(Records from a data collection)
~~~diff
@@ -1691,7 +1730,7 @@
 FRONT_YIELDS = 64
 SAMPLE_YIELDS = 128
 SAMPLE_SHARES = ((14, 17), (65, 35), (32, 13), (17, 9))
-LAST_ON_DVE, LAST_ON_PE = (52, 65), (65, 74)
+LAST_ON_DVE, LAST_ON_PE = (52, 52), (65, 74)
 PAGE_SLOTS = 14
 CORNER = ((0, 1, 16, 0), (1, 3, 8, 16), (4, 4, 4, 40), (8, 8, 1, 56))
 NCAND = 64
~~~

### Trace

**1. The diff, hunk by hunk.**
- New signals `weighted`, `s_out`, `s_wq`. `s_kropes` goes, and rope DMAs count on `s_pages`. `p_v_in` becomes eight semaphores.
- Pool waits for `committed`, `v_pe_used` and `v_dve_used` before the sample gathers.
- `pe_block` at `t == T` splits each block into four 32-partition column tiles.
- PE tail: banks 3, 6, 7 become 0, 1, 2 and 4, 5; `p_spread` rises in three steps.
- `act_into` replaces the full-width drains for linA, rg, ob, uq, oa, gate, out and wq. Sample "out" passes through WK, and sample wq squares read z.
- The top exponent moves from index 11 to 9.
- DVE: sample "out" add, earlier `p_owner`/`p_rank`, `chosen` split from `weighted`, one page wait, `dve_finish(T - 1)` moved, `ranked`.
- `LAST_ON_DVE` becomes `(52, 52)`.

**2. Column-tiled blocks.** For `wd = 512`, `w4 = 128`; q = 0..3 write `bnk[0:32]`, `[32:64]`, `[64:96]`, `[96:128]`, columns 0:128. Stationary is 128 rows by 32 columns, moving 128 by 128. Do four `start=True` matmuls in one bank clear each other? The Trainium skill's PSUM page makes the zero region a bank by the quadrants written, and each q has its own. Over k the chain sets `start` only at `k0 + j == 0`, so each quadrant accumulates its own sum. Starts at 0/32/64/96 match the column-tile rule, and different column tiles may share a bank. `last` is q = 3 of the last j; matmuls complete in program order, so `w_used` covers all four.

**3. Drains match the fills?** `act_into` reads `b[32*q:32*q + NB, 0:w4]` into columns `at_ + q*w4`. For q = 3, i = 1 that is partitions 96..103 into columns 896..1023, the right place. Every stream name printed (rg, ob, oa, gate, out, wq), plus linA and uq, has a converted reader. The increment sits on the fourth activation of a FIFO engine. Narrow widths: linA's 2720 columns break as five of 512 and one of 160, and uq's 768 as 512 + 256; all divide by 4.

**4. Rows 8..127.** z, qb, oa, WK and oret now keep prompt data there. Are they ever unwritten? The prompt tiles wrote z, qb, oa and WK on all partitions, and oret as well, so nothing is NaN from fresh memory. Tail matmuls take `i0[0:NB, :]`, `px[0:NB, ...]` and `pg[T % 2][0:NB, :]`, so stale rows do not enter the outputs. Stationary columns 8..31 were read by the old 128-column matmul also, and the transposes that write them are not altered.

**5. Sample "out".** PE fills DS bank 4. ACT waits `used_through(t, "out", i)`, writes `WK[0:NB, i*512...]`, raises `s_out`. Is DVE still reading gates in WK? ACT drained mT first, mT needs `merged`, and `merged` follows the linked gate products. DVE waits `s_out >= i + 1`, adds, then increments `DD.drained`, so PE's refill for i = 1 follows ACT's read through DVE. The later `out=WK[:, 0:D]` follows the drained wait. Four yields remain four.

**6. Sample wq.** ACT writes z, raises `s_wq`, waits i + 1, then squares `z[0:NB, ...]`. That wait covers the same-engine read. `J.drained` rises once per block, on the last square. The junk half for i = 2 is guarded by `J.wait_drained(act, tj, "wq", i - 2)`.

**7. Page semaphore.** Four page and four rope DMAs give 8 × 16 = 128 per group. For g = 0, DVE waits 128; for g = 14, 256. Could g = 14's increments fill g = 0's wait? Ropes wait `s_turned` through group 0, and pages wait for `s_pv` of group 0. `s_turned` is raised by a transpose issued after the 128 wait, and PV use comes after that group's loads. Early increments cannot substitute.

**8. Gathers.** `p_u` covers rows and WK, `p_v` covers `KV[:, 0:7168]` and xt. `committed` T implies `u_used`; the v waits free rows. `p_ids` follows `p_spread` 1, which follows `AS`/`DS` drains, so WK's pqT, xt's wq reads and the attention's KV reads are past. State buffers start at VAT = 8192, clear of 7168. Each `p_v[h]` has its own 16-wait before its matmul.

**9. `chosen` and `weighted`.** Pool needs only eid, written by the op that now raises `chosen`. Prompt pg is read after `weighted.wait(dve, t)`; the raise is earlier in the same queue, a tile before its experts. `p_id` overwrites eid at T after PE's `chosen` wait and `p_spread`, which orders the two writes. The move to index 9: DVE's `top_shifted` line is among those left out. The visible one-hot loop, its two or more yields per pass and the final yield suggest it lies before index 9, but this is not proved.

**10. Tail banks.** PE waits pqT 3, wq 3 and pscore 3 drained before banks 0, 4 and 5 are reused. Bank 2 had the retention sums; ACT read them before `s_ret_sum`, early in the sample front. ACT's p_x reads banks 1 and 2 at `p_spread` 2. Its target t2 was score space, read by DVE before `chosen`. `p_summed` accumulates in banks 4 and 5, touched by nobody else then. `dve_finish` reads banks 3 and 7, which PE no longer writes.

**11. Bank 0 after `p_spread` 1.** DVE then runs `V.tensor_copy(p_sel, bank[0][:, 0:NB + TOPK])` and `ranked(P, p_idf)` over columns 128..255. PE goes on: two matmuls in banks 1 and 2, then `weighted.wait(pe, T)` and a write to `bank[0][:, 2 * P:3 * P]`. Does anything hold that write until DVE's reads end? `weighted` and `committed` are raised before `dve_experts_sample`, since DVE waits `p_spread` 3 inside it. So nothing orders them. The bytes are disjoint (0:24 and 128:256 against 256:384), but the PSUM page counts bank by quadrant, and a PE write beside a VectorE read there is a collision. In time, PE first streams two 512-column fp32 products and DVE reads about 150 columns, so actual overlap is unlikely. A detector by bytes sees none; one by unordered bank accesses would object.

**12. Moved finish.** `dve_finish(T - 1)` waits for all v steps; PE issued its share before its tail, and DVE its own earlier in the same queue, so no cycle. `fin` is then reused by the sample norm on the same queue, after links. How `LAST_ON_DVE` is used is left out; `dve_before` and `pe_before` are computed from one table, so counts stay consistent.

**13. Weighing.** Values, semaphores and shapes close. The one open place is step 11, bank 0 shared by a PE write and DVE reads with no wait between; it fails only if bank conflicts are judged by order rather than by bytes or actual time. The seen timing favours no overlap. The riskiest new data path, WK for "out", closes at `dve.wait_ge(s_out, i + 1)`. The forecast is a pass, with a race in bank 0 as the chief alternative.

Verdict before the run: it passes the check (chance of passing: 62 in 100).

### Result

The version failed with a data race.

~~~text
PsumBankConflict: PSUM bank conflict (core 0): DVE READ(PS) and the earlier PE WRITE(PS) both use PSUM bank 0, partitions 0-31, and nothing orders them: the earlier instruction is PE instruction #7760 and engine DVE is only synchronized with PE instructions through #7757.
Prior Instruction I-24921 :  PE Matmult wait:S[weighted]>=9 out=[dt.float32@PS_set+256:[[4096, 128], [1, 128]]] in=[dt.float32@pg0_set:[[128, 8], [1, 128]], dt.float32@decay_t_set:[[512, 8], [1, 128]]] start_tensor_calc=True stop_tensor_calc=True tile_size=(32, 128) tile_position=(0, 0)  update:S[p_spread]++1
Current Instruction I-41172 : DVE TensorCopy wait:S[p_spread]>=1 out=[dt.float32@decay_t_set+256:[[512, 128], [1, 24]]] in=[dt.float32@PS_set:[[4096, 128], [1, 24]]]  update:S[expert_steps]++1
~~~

> _Task description_
Report only how many lines in the records contain the word "rises".

> _Output of the exercise_
2